# Work task:
For the data below, restate word for word only the lines from the line containing "return y + b" through the line containing "w_a).reshape(bn, t, w) + b_a)", both ends included.

━━━━━━━━━━━━━━━━

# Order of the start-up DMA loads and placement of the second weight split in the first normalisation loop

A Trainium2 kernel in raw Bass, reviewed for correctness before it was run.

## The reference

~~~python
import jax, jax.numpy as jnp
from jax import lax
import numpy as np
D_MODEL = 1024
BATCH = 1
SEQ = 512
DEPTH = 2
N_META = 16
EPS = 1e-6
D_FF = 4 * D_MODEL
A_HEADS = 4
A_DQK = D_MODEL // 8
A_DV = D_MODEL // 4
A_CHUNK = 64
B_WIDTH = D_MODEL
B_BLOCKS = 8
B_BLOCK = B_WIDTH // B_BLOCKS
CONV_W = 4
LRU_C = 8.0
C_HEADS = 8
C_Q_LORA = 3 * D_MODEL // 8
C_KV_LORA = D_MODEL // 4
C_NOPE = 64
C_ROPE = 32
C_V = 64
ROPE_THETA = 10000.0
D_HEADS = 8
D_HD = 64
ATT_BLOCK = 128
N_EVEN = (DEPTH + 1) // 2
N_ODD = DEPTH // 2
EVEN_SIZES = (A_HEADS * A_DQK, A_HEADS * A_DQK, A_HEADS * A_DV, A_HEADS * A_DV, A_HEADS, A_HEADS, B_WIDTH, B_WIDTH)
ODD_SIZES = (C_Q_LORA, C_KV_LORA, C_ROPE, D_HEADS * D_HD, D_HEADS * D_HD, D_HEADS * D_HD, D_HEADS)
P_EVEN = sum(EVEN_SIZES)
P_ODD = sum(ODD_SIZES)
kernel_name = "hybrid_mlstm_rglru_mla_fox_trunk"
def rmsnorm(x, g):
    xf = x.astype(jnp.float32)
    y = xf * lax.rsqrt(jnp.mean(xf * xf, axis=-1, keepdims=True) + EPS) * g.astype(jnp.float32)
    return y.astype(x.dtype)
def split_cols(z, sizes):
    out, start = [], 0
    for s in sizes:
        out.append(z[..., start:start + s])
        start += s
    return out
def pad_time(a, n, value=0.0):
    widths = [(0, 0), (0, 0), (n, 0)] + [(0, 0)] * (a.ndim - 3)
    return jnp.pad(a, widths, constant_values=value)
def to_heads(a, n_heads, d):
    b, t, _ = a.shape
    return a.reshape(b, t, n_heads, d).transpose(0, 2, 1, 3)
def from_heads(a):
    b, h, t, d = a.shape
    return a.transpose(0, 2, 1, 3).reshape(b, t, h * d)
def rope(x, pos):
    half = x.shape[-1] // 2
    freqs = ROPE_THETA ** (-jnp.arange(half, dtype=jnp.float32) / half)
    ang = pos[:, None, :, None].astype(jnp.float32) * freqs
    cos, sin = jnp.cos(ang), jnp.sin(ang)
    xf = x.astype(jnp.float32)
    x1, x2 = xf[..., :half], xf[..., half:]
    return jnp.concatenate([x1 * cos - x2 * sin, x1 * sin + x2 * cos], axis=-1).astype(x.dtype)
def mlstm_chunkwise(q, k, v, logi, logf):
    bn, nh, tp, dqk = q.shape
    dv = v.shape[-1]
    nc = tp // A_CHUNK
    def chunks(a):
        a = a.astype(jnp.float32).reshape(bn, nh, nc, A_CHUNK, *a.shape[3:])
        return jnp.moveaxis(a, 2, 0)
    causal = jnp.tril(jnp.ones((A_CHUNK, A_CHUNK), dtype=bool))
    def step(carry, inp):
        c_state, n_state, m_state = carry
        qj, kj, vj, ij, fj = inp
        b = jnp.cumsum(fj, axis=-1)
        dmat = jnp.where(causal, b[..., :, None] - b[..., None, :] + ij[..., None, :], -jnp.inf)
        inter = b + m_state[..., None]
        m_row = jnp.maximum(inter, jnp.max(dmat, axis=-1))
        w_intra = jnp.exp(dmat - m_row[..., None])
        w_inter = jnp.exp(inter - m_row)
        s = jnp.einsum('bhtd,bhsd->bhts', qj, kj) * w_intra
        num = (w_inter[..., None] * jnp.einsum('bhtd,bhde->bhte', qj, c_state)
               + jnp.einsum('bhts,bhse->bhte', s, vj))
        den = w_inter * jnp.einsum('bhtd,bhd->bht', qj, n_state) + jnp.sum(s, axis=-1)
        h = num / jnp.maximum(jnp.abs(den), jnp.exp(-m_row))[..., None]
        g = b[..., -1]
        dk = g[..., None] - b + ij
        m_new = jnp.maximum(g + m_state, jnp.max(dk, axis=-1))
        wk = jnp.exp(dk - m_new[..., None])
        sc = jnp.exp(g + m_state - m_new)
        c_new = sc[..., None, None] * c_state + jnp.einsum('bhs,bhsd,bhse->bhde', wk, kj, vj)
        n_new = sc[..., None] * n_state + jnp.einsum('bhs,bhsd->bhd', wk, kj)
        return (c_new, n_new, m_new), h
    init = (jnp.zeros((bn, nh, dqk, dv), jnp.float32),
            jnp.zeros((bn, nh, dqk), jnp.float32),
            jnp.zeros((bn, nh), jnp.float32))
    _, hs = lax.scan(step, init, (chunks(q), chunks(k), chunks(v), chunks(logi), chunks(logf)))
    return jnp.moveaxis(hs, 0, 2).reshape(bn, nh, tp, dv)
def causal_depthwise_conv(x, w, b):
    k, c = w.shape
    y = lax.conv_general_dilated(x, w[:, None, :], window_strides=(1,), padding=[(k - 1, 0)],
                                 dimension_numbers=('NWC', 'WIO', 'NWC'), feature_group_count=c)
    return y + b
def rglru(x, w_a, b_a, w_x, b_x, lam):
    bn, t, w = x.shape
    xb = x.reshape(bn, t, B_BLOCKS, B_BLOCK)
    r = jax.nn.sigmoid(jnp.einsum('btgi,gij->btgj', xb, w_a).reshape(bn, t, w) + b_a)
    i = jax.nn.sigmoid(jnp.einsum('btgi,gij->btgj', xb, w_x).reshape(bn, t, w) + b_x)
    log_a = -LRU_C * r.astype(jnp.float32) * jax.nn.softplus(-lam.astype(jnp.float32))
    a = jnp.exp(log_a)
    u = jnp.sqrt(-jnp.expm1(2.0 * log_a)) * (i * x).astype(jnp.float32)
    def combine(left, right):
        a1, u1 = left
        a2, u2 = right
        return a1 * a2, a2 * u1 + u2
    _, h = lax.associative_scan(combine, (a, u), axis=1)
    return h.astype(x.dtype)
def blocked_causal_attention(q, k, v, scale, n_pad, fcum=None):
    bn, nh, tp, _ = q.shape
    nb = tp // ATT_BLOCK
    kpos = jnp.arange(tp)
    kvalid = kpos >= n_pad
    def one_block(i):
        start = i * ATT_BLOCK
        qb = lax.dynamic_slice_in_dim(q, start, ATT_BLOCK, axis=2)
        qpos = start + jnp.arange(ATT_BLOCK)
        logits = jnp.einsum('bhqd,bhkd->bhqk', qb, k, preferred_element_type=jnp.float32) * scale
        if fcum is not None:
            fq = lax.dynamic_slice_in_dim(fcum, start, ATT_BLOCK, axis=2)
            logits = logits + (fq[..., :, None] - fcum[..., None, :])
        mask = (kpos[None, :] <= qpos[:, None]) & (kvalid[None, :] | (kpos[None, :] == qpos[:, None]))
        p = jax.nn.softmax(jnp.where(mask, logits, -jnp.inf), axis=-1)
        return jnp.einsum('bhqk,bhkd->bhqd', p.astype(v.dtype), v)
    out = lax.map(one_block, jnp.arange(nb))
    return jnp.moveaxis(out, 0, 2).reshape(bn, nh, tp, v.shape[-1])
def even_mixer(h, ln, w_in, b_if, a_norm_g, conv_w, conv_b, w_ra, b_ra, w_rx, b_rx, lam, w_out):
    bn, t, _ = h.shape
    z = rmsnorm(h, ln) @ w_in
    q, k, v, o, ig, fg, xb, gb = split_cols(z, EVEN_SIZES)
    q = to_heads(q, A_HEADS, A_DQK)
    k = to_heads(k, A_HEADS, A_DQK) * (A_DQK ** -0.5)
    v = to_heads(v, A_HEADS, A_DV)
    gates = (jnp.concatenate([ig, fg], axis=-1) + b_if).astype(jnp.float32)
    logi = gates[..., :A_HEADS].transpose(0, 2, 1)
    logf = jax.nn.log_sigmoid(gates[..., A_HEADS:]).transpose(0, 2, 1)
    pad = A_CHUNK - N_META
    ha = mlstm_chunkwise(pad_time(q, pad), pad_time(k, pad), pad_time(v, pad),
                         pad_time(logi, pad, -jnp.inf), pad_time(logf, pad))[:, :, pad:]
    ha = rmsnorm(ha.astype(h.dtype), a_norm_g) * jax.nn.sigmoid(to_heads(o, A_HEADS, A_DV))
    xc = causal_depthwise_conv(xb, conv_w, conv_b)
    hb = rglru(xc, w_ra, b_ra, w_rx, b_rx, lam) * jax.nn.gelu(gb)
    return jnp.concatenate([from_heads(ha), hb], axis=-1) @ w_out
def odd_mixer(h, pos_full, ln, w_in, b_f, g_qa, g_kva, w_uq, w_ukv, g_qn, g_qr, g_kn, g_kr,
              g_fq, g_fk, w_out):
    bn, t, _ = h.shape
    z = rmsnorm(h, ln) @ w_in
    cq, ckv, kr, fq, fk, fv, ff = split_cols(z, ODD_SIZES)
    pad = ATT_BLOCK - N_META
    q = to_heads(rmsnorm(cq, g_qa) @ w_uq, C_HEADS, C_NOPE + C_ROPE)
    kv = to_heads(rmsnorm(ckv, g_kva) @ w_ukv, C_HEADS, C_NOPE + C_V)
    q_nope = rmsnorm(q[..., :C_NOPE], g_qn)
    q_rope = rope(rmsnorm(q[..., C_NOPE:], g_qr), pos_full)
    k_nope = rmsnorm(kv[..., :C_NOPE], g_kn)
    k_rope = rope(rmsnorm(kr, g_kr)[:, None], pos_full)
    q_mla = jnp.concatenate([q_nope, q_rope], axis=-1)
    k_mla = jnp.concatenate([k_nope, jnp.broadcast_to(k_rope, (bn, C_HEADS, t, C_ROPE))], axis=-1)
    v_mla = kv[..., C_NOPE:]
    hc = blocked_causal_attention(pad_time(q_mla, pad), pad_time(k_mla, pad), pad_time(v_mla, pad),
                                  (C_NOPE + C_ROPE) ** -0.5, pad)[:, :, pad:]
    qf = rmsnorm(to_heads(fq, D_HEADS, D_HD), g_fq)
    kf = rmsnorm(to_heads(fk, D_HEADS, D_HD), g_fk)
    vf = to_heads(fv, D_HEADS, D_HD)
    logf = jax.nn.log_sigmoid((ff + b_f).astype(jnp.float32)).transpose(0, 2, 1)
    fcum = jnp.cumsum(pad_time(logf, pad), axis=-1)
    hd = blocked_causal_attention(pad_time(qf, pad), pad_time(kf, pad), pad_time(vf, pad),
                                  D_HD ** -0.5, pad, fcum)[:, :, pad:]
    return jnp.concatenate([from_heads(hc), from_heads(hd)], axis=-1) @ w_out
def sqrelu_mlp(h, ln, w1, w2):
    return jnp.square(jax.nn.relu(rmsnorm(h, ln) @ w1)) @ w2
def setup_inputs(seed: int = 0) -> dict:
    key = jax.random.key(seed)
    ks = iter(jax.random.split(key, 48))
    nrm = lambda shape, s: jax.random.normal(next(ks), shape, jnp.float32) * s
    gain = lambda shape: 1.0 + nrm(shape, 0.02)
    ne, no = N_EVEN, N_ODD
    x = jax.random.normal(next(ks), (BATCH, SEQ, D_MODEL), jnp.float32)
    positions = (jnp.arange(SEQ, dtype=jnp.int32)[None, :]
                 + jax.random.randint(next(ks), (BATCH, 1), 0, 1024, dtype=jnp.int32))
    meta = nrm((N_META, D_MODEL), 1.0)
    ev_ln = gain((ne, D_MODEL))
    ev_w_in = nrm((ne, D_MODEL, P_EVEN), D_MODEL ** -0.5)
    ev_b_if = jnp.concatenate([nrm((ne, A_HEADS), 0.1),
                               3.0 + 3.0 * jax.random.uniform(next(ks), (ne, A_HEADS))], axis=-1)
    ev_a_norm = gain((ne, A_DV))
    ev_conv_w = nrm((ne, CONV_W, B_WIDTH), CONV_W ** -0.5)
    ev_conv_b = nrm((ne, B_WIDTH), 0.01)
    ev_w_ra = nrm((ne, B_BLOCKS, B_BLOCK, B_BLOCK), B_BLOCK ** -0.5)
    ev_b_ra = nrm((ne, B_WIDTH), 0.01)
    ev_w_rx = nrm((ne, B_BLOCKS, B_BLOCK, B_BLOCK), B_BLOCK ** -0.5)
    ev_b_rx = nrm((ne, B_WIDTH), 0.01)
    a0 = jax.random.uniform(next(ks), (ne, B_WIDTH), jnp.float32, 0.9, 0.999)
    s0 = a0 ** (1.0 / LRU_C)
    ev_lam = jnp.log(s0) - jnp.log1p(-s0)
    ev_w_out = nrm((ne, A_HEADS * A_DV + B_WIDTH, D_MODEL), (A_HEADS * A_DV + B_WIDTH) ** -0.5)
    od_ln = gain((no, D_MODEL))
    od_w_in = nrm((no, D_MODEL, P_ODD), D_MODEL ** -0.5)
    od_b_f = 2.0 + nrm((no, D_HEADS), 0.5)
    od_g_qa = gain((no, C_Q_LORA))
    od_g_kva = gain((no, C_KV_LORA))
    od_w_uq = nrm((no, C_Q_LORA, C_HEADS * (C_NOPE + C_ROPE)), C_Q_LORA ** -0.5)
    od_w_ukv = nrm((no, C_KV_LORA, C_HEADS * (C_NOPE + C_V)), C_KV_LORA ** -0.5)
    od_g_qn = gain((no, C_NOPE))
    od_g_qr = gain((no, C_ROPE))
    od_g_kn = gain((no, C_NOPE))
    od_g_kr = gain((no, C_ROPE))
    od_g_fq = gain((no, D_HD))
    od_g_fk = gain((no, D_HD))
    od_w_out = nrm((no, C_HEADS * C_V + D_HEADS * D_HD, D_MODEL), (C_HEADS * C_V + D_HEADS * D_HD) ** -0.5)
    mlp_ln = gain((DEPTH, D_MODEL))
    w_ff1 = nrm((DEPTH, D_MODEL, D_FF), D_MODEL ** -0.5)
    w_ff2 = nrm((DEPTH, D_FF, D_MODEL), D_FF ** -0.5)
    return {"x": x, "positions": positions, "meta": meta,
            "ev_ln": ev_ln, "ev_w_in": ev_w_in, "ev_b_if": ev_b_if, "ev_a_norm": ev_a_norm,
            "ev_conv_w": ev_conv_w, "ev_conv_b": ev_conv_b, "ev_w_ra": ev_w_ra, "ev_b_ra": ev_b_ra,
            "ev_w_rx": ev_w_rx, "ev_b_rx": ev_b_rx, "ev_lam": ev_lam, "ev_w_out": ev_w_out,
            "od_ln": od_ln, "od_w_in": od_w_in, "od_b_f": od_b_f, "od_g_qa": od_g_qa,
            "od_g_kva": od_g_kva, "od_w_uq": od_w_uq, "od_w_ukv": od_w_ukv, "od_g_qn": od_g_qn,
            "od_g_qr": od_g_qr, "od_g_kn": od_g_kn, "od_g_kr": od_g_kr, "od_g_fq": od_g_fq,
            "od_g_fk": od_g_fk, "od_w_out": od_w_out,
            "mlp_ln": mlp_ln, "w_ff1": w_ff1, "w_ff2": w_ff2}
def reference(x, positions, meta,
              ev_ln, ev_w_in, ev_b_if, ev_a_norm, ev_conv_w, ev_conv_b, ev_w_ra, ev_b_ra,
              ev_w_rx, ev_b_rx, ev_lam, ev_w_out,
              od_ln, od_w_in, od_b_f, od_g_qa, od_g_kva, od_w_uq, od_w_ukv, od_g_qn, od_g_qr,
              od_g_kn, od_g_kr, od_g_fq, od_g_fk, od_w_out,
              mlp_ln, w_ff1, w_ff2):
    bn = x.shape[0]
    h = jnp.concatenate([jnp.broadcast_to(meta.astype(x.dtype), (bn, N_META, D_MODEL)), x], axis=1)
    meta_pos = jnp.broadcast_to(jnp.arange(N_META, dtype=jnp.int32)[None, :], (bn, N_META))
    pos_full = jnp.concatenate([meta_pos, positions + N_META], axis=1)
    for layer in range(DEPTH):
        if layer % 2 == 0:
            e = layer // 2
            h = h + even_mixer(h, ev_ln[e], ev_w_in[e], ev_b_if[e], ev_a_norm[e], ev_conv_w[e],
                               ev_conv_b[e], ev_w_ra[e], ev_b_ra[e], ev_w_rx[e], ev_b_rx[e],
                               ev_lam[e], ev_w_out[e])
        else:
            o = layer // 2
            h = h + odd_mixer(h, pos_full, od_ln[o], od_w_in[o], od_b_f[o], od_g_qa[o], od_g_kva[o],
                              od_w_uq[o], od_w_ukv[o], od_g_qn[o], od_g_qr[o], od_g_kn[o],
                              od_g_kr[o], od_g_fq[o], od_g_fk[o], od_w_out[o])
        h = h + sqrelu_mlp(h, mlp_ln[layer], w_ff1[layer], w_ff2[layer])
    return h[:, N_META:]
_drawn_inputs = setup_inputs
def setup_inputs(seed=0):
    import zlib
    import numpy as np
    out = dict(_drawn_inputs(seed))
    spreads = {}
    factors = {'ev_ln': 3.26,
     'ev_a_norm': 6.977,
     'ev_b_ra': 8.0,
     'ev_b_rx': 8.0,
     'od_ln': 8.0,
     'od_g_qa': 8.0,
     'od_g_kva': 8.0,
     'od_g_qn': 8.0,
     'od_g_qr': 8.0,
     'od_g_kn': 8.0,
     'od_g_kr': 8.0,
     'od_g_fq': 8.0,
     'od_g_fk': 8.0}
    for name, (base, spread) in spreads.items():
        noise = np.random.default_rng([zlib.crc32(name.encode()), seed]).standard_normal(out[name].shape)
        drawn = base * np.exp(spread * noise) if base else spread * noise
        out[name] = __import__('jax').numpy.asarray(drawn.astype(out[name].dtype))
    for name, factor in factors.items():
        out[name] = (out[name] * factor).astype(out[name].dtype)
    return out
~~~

━━━━━━━━━━━━━━━━

# Exercise output:
    return y + b
def rglru(x, w_a, b_a, w_x, b_x, lam):
    bn, t, w = x.shape
    xb = x.reshape(bn, t, B_BLOCKS, B_BLOCK)
    r = jax.nn.sigmoid(jnp.einsum('btgi,gij->btgj', xb, w_a).reshape(bn, t, w) + b_a)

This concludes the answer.